### [Data to process]
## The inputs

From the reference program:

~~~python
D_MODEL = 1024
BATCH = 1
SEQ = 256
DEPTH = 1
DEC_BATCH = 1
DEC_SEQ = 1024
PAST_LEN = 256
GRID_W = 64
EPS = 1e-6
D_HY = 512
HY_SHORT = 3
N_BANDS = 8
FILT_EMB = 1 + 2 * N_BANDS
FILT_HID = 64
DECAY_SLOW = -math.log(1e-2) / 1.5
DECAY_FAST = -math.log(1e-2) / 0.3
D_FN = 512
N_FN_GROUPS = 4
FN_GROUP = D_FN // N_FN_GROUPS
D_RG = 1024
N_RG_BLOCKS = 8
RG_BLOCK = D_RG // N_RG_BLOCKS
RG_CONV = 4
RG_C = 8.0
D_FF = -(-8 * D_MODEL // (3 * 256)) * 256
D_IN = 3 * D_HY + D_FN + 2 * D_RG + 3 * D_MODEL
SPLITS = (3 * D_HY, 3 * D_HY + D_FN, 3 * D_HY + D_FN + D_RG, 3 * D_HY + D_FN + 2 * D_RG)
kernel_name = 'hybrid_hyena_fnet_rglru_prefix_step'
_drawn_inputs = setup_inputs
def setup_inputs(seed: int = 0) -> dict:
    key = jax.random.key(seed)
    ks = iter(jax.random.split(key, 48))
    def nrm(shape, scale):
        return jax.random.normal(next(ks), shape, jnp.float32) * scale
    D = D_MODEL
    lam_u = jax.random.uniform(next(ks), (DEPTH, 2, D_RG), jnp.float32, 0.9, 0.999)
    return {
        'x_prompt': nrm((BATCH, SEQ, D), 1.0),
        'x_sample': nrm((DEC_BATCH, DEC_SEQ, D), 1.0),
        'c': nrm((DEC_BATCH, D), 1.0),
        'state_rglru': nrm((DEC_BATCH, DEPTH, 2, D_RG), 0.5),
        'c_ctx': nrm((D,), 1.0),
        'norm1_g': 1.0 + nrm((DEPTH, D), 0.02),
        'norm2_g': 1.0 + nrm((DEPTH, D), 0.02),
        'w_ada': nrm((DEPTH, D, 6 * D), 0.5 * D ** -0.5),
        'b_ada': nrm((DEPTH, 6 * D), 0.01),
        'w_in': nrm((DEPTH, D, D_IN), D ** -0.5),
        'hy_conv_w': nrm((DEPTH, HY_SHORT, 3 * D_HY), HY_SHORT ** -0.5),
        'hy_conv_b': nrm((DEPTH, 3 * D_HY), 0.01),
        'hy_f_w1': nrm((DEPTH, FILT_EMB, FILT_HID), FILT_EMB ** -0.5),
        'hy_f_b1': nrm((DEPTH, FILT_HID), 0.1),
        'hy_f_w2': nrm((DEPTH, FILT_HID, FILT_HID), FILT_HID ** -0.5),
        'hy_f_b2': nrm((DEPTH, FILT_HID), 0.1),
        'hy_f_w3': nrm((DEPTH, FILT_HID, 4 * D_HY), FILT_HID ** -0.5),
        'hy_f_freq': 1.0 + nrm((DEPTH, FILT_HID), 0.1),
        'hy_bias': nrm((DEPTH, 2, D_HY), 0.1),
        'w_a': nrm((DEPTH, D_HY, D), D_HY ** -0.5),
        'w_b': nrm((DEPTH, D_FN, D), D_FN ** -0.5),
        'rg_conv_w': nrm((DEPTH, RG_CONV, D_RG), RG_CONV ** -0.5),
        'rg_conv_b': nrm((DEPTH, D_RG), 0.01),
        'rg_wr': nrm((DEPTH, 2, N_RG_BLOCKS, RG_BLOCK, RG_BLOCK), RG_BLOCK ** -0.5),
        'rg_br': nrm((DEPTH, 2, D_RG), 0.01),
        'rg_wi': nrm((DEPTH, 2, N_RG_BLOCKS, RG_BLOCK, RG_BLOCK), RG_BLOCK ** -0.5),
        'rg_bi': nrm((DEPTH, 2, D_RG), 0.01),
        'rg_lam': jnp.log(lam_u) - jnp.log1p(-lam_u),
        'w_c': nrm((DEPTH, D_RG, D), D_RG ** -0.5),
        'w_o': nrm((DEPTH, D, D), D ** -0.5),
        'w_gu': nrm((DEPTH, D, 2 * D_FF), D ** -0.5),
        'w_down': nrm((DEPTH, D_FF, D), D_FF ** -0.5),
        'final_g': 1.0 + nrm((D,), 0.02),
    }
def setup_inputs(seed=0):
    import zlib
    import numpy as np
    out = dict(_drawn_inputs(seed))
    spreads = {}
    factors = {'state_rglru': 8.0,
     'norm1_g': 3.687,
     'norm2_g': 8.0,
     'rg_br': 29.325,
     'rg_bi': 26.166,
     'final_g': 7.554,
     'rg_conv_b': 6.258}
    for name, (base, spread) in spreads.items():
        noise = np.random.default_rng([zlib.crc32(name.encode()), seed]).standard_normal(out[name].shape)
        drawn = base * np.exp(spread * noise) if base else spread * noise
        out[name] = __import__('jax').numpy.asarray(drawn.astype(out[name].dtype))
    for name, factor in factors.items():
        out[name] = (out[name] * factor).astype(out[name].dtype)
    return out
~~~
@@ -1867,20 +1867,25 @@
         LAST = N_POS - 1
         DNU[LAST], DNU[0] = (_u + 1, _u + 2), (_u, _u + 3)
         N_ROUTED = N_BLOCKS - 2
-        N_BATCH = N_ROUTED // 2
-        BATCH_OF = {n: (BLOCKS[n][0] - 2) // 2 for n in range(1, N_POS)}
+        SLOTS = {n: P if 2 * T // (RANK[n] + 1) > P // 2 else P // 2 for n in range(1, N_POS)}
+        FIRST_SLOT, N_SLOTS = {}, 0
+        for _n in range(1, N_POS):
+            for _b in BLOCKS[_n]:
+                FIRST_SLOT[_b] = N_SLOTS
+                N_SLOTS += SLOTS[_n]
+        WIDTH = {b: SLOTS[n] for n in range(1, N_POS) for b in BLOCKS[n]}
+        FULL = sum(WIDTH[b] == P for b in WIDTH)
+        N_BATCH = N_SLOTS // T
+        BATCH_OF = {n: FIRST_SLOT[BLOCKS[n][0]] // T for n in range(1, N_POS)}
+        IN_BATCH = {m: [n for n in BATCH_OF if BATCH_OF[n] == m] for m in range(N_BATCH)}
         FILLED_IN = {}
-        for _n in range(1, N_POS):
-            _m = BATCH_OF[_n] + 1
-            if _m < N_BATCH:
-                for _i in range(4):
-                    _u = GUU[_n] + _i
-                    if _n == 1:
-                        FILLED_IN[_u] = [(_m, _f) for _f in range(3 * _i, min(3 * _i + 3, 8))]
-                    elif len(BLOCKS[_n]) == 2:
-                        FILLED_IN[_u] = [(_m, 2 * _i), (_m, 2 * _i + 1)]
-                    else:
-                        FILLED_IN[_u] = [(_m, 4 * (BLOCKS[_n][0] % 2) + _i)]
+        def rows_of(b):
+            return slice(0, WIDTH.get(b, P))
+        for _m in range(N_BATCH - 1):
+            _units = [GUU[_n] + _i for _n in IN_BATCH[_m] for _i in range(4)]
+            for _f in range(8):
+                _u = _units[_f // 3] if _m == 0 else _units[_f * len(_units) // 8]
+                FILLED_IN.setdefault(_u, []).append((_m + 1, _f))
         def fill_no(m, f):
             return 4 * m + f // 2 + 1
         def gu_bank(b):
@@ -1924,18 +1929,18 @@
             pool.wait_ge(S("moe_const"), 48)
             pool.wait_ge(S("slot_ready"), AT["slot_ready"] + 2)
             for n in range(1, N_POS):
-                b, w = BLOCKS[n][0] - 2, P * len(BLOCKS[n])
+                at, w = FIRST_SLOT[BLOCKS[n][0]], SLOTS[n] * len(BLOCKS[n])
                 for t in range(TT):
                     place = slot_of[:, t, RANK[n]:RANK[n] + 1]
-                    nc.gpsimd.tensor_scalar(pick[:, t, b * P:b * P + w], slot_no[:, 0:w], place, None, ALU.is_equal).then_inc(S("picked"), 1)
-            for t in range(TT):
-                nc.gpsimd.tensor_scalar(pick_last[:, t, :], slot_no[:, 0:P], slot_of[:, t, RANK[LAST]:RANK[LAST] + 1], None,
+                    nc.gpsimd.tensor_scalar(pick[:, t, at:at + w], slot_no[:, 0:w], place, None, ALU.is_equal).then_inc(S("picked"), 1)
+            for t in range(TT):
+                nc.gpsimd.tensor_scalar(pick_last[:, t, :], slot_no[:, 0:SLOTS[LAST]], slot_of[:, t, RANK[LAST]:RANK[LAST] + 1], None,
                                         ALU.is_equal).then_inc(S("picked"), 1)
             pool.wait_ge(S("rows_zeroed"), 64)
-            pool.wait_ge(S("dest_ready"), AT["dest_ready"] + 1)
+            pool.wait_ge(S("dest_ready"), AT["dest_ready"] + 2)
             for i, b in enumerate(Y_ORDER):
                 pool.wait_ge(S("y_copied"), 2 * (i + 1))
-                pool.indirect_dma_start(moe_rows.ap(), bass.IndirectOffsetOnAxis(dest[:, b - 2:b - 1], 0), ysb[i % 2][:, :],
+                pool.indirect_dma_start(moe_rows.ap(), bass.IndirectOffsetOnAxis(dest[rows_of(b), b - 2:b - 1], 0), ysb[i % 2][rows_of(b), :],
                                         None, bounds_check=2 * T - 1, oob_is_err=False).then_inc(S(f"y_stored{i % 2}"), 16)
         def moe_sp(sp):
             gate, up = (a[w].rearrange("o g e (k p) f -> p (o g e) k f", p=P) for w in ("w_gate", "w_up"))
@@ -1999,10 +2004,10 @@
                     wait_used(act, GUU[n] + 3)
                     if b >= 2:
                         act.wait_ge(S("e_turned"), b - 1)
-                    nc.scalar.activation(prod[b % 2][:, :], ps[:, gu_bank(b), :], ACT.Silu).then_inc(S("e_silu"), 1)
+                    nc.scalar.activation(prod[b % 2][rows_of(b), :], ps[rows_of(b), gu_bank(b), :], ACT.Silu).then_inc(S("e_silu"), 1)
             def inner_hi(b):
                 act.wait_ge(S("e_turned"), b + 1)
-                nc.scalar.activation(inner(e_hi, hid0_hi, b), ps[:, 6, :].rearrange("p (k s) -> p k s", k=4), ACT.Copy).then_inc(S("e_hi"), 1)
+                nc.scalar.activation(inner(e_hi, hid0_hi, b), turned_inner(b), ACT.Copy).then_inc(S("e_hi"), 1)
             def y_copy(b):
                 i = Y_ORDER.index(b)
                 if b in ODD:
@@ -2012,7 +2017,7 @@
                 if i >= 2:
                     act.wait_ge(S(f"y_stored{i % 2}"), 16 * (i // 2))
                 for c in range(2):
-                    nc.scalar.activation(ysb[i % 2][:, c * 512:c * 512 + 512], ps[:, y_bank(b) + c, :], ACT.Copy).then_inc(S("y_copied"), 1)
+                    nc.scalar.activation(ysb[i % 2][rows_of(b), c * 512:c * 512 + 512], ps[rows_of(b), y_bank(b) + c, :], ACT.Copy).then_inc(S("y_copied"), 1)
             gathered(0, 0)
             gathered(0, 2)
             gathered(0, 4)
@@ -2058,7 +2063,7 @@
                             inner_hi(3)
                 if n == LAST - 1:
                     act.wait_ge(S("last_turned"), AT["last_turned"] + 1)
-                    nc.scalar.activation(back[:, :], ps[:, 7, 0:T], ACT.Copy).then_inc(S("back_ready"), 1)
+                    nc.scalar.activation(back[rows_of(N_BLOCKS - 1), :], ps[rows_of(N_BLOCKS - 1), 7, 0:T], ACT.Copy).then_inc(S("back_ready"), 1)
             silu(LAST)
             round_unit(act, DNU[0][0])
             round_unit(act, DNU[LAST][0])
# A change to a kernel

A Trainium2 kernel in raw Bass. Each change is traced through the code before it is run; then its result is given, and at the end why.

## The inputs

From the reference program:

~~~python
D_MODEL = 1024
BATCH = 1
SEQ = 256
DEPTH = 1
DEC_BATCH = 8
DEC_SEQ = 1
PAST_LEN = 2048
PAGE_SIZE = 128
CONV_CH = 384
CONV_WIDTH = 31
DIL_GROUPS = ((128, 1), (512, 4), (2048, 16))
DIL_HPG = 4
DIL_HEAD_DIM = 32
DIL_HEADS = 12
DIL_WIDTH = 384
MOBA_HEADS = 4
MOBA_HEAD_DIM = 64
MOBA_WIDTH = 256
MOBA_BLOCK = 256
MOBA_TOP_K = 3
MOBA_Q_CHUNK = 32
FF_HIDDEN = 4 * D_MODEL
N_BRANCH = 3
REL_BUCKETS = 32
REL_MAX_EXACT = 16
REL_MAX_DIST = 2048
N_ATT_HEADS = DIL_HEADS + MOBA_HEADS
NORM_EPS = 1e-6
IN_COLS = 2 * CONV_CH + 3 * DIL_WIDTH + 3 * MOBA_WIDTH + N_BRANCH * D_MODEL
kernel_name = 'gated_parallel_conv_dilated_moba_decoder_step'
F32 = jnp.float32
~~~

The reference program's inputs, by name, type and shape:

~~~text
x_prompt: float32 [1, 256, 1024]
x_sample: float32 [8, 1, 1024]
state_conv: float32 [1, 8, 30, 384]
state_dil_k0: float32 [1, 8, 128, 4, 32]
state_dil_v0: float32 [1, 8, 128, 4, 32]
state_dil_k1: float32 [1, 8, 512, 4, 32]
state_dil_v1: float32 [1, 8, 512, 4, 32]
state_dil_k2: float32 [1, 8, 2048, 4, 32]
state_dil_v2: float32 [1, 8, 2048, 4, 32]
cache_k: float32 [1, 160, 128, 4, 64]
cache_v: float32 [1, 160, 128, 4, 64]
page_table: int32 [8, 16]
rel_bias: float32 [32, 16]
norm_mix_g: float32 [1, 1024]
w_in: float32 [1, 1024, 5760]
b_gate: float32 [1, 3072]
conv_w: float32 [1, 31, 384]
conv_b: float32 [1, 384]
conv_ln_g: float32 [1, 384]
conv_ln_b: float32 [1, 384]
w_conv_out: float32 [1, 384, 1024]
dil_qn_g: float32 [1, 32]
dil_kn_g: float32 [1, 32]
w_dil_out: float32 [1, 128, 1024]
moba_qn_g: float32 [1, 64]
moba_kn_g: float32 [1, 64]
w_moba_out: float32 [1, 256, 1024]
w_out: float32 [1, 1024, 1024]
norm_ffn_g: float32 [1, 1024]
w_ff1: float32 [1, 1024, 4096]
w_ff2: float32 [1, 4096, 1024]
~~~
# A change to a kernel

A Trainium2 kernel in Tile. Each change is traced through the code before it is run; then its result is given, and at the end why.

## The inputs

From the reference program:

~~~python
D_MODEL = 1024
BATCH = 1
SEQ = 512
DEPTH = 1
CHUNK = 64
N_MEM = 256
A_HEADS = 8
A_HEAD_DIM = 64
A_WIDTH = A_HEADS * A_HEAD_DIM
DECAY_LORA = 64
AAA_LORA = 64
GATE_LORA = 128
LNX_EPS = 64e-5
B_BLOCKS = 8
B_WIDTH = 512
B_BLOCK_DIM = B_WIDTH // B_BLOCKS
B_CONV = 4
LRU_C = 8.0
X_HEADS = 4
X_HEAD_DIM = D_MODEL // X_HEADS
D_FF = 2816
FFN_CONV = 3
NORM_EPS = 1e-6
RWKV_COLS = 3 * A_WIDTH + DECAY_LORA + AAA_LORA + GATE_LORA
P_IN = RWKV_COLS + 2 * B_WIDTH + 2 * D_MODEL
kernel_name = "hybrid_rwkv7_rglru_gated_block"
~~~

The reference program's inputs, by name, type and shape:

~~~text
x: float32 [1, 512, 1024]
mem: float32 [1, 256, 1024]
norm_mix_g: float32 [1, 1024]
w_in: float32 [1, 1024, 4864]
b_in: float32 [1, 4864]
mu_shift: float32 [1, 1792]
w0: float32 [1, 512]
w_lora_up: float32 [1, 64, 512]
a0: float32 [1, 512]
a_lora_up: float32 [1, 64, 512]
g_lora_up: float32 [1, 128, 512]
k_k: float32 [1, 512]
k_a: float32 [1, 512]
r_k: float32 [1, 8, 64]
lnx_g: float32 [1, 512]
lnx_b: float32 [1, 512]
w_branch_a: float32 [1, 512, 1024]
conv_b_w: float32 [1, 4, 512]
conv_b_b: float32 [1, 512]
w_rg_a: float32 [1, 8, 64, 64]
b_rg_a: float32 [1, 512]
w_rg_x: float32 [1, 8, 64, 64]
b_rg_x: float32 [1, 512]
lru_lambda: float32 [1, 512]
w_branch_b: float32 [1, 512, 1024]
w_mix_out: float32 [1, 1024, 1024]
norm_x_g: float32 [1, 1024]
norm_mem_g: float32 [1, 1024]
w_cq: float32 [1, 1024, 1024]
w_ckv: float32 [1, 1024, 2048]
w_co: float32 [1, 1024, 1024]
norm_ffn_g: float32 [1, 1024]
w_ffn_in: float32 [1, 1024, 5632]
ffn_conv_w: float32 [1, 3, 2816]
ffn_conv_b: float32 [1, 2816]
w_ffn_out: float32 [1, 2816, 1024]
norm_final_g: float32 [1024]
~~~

### [Task details]
What are the lines from the one with "lru_lambda: float32 [1, 512]" through the last line of the records above? Quote them exactly and add nothing.

### [Expected answer]
lru_lambda: float32 [1, 512]
w_branch_b: float32 [1, 512, 1024]
w_mix_out: float32 [1, 1024, 1024]
norm_x_g: float32 [1, 1024]
norm_mem_g: float32 [1, 1024]
w_cq: float32 [1, 1024, 1024]
w_ckv: float32 [1, 1024, 2048]
w_co: float32 [1, 1024, 1024]
norm_ffn_g: float32 [1, 1024]
w_ffn_in: float32 [1, 1024, 5632]
ffn_conv_w: float32 [1, 3, 2816]
ffn_conv_b: float32 [1, 2816]
w_ffn_out: float32 [1, 2816, 1024]
norm_final_g: float32 [1024]
~~~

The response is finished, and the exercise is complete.